--- Information supplied Enclosed Below ---
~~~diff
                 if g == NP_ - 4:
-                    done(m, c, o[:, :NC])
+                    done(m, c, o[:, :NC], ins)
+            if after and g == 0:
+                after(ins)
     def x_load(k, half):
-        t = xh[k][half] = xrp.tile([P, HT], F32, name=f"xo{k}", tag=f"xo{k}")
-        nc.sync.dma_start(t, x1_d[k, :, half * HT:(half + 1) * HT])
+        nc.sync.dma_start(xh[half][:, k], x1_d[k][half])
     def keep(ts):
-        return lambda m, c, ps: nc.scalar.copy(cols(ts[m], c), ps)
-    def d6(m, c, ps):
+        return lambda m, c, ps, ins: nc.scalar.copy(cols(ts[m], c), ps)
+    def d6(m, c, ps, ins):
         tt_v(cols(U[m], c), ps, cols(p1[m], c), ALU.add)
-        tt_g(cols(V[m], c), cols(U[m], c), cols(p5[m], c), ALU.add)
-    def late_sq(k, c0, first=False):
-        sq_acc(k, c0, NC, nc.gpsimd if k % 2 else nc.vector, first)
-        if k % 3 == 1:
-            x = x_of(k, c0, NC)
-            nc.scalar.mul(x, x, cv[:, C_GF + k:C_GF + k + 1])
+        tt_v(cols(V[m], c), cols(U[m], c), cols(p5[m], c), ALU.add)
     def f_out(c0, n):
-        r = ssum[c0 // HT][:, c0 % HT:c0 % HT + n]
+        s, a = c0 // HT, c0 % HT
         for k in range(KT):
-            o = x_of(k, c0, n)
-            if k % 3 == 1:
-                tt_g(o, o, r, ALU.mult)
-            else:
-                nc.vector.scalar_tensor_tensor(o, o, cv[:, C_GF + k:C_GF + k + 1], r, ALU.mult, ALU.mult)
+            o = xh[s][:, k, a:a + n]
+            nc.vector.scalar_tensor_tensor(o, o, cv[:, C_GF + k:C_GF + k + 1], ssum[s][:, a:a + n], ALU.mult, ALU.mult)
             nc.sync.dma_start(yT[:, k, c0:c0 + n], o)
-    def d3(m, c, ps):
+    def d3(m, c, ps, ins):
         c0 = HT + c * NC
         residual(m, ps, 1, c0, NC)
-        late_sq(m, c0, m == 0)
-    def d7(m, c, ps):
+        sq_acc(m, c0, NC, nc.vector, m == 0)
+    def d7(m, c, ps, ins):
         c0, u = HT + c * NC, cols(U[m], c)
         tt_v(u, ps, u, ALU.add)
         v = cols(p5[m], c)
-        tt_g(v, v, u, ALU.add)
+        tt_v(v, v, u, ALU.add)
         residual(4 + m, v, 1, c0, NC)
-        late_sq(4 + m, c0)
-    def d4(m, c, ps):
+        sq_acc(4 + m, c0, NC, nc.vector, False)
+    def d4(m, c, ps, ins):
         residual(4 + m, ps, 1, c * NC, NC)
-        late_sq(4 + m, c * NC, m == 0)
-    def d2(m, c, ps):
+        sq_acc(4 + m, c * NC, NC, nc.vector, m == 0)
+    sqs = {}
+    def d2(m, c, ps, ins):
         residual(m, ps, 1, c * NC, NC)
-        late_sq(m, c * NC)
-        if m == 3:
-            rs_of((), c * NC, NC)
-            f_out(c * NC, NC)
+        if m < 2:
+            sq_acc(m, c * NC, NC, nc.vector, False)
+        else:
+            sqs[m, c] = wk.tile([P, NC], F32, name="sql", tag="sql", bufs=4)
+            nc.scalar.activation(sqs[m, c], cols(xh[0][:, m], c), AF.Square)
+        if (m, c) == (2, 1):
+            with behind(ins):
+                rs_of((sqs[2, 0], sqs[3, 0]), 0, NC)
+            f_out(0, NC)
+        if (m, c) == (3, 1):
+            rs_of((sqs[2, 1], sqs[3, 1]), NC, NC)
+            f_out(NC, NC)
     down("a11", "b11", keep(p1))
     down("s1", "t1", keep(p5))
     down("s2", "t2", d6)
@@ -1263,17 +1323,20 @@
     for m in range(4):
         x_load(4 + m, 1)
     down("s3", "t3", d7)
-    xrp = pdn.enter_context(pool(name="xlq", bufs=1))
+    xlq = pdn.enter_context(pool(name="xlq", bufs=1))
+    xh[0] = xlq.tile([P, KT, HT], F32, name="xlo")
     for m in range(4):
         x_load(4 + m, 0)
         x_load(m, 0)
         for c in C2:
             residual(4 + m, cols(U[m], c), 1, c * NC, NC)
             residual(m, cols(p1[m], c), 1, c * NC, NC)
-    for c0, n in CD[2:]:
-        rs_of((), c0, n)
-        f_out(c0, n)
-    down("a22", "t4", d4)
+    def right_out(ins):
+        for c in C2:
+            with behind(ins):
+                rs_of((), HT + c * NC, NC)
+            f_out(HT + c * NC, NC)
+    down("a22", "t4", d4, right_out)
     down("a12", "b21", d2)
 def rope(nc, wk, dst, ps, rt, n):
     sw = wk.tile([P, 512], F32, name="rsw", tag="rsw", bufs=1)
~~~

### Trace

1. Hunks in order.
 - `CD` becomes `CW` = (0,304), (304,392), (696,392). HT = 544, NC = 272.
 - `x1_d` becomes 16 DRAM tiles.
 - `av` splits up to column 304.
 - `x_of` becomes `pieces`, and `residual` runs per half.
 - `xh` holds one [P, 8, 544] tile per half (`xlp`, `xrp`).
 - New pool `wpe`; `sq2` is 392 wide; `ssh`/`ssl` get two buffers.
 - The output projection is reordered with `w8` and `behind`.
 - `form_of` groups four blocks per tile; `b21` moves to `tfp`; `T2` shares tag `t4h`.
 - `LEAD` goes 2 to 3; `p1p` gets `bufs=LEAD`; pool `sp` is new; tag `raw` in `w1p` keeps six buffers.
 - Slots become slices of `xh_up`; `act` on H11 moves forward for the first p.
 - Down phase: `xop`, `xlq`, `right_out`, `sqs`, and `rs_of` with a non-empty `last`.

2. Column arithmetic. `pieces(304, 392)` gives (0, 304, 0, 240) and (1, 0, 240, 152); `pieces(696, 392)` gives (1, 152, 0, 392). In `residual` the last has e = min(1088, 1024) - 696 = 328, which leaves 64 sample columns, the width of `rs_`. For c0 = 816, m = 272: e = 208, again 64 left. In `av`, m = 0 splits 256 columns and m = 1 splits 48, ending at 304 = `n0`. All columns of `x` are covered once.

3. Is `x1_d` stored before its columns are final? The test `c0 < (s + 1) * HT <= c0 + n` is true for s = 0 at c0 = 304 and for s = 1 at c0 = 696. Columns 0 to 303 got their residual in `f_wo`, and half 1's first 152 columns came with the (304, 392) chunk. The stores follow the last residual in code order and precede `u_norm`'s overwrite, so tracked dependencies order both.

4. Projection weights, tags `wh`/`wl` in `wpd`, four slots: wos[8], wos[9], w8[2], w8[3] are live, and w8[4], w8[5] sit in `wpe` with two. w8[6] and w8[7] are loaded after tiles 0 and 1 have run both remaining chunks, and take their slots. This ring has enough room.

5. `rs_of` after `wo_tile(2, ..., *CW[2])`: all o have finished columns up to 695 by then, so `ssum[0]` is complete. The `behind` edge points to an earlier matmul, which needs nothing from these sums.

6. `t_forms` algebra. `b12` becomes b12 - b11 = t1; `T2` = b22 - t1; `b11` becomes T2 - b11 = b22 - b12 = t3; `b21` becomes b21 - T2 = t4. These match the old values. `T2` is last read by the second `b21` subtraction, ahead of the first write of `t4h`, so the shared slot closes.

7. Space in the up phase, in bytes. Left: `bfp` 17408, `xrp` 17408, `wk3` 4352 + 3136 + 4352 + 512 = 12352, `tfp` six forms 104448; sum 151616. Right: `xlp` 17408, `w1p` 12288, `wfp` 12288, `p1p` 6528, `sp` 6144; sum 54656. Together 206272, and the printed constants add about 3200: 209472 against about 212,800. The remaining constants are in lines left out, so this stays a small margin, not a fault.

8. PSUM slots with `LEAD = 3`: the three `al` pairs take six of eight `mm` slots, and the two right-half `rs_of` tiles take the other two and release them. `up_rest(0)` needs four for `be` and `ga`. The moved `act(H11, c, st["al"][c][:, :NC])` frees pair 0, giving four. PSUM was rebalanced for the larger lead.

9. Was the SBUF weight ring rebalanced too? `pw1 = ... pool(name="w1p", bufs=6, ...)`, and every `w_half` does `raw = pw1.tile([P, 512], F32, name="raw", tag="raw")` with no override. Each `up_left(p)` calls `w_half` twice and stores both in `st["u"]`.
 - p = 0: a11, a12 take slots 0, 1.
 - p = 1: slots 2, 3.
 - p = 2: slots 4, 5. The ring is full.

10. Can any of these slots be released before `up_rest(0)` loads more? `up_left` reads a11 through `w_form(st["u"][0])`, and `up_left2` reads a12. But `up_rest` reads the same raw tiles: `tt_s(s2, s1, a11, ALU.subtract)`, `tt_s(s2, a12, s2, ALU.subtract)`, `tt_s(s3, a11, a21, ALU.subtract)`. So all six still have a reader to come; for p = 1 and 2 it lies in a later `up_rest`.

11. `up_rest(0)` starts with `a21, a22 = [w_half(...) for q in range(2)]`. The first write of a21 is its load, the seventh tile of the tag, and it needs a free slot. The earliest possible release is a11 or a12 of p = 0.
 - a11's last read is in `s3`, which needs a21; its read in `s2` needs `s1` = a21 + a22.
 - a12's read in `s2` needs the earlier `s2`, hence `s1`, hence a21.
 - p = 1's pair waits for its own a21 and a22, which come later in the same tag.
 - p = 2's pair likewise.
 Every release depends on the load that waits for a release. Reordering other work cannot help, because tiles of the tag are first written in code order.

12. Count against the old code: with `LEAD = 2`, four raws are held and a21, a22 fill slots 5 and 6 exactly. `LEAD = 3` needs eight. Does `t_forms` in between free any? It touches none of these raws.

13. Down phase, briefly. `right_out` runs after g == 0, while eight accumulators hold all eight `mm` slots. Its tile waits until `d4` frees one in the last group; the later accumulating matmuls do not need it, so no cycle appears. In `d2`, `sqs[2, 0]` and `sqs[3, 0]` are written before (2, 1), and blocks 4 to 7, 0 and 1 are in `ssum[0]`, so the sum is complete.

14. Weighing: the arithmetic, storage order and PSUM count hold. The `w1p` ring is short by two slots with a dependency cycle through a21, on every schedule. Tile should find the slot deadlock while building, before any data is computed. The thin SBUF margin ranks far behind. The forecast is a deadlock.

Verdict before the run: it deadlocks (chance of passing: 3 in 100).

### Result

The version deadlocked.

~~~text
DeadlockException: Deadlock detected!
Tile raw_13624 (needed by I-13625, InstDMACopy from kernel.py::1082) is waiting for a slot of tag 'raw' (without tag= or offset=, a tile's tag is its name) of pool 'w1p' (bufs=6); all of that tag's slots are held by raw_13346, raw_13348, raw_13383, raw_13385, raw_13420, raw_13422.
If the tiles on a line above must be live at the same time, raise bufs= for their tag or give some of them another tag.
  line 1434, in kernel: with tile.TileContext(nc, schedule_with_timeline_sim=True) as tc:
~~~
--- End of Enclosed Information supplied ---
Output exactly one stretch of the listing: from the line containing "- The output" through the line containing "2. Column arithmetic.", both end lines included.

 - The output projection is reordered with `w8` and `behind`.
 - `form_of` groups four blocks per tile; `b21` moves to `tfp`; `T2` shares tag `t4h`.
 - `LEAD` goes 2 to 3; `p1p` gets `bufs=LEAD`; pool `sp` is new; tag `raw` in `w1p` keeps six buffers.
 - Slots become slices of `xh_up`; `act` on H11 moves forward for the first p.
 - Down phase: `xop`, `xlq`, `right_out`, `sqs`, and `rs_of` with a non-empty `last`.

2. Column arithmetic. `pieces(304, 392)` gives (0, 304, 0, 240) and (1, 0, 240, 152); `pieces(696, 392)` gives (1, 152, 0, 392). In `residual` the last has e = min(1088, 1024) - 696 = 328, which leaves 64 sample columns, the width of `rs_`. For c0 = 816, m = 272: e = 208, again 64 left. In `av`, m = 0 splits 256 columns and m = 1 splits 48, ending at 304 = `n0`. All columns of `x` are covered once.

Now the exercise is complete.